Exercise goal = When you reach the line in the listing below that contains "- The way to", begin returning lines exactly as written, and stop after the line that contains "sum was short.**". Return no other lines.

** Data supplied follows **

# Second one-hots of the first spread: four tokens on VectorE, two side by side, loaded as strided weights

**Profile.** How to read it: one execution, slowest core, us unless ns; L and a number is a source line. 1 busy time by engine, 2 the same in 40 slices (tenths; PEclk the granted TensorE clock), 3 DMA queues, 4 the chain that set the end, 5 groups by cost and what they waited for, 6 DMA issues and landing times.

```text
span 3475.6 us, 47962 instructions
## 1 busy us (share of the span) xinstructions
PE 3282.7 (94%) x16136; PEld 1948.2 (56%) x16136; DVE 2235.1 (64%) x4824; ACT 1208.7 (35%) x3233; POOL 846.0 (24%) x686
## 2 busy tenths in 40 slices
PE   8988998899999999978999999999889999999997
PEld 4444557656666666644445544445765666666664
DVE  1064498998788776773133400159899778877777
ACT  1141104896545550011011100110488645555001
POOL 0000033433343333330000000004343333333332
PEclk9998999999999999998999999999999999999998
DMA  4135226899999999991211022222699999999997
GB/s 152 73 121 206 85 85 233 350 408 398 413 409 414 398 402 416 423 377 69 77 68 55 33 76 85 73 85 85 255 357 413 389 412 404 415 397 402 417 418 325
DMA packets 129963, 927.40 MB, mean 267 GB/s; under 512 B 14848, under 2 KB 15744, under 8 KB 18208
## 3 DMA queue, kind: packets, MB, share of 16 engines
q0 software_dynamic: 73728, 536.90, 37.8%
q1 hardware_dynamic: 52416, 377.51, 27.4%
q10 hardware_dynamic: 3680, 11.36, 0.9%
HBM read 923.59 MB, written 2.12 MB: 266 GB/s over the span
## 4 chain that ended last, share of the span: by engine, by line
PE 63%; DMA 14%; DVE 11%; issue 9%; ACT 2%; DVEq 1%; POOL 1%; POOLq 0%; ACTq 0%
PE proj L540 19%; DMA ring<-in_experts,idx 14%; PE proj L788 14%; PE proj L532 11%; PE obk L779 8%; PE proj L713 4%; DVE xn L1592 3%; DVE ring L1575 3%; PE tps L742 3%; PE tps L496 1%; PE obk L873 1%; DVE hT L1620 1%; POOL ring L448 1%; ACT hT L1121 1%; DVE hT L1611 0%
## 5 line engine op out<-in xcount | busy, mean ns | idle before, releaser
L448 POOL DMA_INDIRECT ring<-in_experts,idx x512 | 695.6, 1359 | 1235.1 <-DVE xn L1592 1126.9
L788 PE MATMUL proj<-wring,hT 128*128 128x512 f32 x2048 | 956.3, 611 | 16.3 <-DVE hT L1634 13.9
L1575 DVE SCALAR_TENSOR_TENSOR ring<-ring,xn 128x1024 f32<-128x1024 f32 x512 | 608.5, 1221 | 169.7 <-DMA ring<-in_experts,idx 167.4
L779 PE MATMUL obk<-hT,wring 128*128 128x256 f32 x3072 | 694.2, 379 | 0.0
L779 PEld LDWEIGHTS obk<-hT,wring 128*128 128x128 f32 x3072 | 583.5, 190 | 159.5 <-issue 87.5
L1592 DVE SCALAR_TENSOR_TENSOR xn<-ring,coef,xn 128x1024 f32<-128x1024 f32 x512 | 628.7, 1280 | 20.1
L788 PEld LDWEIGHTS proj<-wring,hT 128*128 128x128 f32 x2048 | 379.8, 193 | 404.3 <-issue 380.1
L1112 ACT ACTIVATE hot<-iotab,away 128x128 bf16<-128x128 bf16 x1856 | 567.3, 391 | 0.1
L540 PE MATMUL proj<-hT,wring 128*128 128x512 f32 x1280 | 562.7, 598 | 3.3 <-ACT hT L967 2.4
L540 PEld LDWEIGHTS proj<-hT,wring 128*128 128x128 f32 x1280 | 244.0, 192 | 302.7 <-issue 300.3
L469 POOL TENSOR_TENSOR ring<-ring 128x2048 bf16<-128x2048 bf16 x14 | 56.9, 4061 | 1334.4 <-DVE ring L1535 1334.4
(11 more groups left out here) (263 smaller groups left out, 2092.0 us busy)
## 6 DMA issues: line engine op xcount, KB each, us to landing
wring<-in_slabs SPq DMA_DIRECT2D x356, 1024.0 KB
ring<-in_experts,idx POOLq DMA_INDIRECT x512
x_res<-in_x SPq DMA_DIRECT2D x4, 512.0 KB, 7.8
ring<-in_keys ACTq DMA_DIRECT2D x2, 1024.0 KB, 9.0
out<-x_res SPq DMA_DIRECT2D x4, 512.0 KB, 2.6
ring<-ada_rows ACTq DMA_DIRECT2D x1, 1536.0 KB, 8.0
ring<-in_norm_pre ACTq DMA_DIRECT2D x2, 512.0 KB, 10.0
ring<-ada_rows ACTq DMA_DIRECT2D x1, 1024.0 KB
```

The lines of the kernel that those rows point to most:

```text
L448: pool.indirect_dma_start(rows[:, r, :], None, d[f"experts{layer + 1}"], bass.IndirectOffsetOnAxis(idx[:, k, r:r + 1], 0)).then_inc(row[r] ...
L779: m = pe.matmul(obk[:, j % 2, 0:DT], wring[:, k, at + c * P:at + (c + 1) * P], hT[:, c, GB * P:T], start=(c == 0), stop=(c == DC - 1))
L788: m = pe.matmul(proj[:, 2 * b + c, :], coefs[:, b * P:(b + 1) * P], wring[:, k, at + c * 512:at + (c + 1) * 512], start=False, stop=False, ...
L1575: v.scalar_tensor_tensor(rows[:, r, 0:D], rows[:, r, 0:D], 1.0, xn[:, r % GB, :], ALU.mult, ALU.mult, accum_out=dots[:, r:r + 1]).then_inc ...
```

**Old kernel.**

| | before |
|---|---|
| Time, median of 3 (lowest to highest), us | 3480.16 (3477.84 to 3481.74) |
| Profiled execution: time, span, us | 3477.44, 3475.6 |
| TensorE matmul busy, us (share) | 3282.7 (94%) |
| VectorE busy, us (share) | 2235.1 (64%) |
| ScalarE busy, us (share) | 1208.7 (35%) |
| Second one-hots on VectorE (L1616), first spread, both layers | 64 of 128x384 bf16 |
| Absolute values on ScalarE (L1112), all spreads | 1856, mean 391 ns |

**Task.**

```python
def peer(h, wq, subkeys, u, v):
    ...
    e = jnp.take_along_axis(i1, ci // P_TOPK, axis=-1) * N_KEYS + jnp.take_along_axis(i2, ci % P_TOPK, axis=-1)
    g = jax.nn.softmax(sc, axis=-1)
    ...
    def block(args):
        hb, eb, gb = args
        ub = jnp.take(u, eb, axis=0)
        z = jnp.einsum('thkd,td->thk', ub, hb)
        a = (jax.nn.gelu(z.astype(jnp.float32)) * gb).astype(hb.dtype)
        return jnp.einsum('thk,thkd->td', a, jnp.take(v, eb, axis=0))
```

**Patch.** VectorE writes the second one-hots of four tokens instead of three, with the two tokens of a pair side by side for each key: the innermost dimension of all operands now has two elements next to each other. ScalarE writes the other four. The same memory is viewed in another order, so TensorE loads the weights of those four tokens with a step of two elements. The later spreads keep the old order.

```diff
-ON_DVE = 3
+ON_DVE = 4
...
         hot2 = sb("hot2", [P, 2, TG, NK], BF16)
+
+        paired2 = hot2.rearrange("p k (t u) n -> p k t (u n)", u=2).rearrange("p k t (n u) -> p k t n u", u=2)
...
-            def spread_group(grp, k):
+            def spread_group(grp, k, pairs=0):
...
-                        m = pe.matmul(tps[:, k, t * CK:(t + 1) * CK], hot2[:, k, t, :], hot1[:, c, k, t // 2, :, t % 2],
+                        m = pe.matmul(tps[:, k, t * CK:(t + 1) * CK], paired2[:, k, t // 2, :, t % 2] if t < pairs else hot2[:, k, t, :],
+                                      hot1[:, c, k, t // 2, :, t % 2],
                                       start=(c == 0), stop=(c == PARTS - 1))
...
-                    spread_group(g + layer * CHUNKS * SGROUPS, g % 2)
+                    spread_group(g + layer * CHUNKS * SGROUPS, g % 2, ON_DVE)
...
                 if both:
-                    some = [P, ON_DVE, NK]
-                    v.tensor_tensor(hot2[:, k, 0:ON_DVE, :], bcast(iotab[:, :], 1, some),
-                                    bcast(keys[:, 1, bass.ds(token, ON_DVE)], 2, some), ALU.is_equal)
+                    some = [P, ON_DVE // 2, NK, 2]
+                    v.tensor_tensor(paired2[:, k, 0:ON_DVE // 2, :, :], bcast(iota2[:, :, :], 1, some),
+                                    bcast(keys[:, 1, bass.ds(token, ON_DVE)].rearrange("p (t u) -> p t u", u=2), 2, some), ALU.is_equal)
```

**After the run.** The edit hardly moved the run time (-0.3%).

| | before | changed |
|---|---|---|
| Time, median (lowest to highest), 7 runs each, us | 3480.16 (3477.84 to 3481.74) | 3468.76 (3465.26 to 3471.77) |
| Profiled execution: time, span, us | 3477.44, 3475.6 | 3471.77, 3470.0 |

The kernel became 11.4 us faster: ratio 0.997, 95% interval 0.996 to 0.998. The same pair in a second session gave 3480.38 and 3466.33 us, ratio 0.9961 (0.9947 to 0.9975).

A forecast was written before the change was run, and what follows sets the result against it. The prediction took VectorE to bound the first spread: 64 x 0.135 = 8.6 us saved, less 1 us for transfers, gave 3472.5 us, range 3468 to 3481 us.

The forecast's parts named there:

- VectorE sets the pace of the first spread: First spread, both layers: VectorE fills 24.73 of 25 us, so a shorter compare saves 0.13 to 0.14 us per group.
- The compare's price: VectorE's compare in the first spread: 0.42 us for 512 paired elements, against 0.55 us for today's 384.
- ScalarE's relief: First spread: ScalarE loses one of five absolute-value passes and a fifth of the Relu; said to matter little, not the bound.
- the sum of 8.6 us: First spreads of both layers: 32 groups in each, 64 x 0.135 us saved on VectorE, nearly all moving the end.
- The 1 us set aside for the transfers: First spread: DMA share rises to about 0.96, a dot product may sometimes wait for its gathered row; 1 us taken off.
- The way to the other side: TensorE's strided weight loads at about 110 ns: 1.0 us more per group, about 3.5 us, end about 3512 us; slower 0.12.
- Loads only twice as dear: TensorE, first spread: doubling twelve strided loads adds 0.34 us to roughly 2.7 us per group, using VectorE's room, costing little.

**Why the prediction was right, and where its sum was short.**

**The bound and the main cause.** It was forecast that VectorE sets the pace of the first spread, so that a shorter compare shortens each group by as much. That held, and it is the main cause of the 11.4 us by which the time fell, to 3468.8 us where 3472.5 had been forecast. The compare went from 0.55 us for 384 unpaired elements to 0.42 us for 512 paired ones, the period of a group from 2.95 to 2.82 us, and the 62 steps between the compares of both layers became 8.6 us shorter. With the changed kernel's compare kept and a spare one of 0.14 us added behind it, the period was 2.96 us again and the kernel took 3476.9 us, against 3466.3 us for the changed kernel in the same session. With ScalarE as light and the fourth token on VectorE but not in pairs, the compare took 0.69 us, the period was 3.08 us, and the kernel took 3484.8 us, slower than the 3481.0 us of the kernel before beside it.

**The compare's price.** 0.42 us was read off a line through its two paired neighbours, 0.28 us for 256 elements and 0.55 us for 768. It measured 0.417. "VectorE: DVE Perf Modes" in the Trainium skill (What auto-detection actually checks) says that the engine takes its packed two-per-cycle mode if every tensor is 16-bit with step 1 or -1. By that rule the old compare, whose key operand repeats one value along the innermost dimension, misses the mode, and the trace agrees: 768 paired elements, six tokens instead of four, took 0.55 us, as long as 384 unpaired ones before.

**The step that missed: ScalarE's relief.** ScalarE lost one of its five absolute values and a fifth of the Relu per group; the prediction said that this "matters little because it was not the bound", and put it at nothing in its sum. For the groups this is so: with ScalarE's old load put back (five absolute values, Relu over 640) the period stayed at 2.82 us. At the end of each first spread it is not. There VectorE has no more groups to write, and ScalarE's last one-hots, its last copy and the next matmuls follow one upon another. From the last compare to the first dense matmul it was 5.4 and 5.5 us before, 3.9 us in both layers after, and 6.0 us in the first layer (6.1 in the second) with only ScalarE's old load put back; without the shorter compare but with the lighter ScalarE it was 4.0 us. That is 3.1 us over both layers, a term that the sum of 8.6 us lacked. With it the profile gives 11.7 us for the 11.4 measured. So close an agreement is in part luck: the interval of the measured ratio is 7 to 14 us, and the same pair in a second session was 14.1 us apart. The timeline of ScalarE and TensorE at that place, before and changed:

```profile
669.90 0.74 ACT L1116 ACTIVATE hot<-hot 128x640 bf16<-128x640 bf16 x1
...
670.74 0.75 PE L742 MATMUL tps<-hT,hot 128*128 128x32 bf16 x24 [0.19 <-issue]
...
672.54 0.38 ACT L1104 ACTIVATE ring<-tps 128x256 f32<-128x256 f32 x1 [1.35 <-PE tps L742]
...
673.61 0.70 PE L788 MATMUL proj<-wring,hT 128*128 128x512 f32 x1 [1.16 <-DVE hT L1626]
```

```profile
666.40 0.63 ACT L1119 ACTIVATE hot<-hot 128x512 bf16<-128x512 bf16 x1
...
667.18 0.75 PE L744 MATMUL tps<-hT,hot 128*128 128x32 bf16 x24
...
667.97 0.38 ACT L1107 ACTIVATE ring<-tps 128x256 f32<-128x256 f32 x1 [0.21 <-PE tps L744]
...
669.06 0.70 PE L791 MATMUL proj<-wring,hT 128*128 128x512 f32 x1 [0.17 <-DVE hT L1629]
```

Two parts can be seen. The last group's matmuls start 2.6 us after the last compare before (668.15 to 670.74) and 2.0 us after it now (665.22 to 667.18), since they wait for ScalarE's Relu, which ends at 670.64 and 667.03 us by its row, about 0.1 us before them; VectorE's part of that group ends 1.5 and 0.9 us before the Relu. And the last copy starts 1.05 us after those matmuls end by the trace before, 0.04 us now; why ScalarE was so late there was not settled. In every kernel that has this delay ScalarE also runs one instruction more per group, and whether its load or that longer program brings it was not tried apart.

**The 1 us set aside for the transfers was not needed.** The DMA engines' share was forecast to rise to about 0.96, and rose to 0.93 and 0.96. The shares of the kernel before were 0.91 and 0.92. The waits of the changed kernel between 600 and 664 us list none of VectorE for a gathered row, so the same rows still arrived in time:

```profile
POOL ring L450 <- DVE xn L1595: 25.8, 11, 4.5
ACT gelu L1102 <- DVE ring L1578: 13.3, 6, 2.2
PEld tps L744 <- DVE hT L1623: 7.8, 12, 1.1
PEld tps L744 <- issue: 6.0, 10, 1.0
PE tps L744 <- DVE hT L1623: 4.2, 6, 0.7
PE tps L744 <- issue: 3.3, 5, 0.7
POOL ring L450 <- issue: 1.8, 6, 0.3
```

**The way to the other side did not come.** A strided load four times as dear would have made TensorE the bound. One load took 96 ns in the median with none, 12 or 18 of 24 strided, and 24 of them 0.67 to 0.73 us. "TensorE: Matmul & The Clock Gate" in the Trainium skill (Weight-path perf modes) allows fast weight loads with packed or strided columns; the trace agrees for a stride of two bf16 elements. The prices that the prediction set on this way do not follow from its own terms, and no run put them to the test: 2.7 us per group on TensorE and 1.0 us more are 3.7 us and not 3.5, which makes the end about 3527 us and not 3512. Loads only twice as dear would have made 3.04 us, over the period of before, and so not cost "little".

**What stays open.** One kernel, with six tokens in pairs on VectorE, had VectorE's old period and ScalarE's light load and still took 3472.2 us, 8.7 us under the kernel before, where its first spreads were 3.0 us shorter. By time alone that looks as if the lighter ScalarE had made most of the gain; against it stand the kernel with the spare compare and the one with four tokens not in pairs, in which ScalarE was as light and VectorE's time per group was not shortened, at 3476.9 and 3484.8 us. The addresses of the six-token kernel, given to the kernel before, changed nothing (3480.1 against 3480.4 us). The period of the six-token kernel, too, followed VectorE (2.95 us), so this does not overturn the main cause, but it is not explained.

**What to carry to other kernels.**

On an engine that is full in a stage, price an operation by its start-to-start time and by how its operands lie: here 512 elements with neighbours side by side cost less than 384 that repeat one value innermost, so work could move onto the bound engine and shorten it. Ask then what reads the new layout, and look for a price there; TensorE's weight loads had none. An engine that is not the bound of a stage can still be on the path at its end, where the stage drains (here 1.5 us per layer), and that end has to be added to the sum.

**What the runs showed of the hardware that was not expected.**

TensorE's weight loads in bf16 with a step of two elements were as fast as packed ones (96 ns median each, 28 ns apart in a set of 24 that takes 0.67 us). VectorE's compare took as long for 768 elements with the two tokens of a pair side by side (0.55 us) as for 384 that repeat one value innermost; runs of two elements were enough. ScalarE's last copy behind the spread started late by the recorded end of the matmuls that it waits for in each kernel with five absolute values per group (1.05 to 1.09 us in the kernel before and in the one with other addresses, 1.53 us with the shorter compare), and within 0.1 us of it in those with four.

** End of Data supplied **

Reply to the exercise =
- The way to the other side: TensorE's strided weight loads at about 110 ns: 1.0 us more per group, about 3.5 us, end about 3512 us; slower 0.12.
- Loads only twice as dear: TensorE, first spread: doubling twelve strided loads adds 0.34 us to roughly 2.7 us per group, using VectorE's room, costing little.

**Why the prediction was right, and where its sum was short.**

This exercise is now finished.